• _Activity_: Copy word for word, please, the lines of the entries below running from the one containing "are not printed." to the one containing "bank 5. The", both ends included.

• _Stored dataset items_:
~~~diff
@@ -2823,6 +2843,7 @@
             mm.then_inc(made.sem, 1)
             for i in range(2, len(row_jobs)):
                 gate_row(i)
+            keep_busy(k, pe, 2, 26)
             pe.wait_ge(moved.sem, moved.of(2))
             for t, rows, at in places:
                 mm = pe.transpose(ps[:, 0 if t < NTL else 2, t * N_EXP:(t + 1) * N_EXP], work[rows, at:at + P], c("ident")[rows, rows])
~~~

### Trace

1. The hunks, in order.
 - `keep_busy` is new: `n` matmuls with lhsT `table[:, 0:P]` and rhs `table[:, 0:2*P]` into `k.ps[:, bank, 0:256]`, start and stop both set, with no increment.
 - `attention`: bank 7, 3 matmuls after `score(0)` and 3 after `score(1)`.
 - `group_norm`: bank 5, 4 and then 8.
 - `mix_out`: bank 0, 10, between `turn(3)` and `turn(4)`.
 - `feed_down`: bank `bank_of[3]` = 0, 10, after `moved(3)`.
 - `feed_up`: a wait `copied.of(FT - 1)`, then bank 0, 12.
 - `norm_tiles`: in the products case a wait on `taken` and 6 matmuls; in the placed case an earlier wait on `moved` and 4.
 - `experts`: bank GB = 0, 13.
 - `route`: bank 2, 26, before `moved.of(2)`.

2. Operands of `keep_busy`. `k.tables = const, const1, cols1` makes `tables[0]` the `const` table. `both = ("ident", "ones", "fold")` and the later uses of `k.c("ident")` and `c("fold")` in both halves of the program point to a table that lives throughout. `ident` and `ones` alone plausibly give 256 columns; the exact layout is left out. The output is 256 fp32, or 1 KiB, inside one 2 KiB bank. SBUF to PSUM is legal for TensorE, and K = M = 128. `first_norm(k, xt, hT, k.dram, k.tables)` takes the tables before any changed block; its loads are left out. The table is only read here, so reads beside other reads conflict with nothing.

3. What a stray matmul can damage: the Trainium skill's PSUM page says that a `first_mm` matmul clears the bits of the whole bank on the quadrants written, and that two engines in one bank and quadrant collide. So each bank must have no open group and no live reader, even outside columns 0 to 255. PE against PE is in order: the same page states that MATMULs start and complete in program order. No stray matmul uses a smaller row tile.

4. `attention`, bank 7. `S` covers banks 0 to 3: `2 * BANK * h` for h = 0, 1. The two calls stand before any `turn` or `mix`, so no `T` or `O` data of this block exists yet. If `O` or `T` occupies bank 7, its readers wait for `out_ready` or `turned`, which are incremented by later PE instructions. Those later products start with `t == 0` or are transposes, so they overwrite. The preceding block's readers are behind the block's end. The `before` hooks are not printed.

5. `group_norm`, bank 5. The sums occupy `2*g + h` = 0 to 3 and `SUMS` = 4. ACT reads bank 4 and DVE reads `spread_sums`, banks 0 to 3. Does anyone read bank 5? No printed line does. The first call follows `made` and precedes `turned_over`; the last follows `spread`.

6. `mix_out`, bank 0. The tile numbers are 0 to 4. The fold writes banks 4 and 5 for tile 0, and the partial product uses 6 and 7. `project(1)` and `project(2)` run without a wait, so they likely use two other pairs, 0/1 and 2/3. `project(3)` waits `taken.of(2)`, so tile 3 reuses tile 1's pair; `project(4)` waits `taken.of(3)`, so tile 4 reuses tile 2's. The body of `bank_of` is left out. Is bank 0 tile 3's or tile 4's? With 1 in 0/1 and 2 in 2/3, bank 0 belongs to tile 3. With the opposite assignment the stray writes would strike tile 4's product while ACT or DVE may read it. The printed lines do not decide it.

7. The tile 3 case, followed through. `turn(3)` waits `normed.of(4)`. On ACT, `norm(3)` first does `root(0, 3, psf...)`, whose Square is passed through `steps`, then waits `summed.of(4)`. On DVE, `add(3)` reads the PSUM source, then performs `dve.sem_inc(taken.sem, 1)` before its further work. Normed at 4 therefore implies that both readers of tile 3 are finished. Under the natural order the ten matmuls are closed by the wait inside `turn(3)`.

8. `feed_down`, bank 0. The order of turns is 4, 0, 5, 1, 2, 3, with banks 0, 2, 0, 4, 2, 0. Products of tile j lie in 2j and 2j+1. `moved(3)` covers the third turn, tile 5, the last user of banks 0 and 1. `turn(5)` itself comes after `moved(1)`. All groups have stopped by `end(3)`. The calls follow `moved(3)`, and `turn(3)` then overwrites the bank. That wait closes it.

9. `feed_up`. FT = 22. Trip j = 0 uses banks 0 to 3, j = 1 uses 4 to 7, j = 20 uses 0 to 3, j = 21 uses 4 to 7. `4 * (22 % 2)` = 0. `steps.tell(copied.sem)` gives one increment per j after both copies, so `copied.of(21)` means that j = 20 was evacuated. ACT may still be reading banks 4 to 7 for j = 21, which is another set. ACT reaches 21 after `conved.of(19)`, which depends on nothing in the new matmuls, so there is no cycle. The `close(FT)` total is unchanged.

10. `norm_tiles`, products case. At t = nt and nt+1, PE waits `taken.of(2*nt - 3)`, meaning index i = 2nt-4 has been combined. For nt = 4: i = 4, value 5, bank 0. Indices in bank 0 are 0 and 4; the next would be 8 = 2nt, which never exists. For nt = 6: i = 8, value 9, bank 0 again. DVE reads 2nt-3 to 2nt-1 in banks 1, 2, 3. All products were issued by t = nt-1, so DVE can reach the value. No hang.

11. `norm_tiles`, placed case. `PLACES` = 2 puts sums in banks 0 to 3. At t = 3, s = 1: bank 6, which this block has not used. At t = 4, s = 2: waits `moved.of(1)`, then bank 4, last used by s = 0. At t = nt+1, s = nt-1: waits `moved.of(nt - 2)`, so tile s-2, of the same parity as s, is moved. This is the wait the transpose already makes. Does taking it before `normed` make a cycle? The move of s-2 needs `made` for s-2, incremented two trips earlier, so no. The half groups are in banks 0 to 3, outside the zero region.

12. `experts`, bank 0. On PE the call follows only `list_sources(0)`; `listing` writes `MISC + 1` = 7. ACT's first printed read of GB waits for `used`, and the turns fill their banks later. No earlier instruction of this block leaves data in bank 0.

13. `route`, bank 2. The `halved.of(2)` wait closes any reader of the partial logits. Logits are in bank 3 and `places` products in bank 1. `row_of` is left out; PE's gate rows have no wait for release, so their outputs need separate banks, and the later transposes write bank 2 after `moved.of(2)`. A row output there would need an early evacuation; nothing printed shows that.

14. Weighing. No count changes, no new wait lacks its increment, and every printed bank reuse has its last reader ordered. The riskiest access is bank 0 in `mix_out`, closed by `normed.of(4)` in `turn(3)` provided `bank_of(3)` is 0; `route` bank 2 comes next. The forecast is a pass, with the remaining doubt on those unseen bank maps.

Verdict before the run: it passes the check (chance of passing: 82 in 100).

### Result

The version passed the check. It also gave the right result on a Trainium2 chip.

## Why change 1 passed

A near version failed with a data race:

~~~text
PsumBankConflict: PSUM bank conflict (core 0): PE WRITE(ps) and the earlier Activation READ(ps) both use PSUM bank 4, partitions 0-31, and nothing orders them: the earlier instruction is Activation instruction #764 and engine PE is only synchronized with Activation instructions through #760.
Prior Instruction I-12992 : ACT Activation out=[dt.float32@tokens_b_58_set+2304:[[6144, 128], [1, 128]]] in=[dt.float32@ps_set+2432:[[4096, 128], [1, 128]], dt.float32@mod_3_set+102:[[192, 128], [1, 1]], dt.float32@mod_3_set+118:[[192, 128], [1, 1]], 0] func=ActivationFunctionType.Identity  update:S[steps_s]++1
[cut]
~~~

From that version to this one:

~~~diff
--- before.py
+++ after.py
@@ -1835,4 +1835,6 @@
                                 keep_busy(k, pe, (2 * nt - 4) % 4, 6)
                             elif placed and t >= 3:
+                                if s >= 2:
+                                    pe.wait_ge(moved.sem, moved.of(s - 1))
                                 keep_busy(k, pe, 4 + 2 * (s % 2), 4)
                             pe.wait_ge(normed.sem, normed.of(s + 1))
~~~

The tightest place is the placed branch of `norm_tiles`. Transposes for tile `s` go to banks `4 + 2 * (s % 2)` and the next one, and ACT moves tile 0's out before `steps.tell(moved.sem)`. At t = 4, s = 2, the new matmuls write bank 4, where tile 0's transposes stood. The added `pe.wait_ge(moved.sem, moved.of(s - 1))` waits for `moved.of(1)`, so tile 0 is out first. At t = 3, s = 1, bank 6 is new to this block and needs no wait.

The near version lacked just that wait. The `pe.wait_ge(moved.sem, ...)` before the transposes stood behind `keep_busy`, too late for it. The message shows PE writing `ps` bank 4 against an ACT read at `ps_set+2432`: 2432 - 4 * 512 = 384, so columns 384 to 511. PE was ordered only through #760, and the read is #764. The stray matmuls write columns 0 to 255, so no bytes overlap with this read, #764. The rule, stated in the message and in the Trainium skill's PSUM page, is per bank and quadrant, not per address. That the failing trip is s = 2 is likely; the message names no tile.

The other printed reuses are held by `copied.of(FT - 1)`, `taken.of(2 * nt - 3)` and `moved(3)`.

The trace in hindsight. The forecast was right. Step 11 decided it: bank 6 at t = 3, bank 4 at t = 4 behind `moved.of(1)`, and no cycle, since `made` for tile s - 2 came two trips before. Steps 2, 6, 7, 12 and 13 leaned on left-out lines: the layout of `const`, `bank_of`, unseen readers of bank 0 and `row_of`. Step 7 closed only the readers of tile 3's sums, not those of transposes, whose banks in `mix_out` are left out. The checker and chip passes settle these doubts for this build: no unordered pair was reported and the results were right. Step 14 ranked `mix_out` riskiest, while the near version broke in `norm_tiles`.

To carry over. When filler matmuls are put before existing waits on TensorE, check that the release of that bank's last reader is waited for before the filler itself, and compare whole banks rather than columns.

• _Output for this task_:
4. `attention`, bank 7. `S` covers banks 0 to 3: `2 * BANK * h` for h = 0, 1. The two calls stand before any `turn` or `mix`, so no `T` or `O` data of this block exists yet. If `O` or `T` occupies bank 7, its readers wait for `out_ready` or `turned`, which are incremented by later PE instructions. Those later products start with `t == 0` or are transposes, so they overwrite. The preceding block's readers are behind the block's end. The `before` hooks are not printed.

5. `group_norm`, bank 5. The sums occupy `2*g + h` = 0 to 3 and `SUMS` = 4. ACT reads bank 4 and DVE reads `spread_sums`, banks 0 to 3. Does anyone read bank 5? No printed line does. The first call follows `made` and precedes `turned_over`; the last follows `spread`.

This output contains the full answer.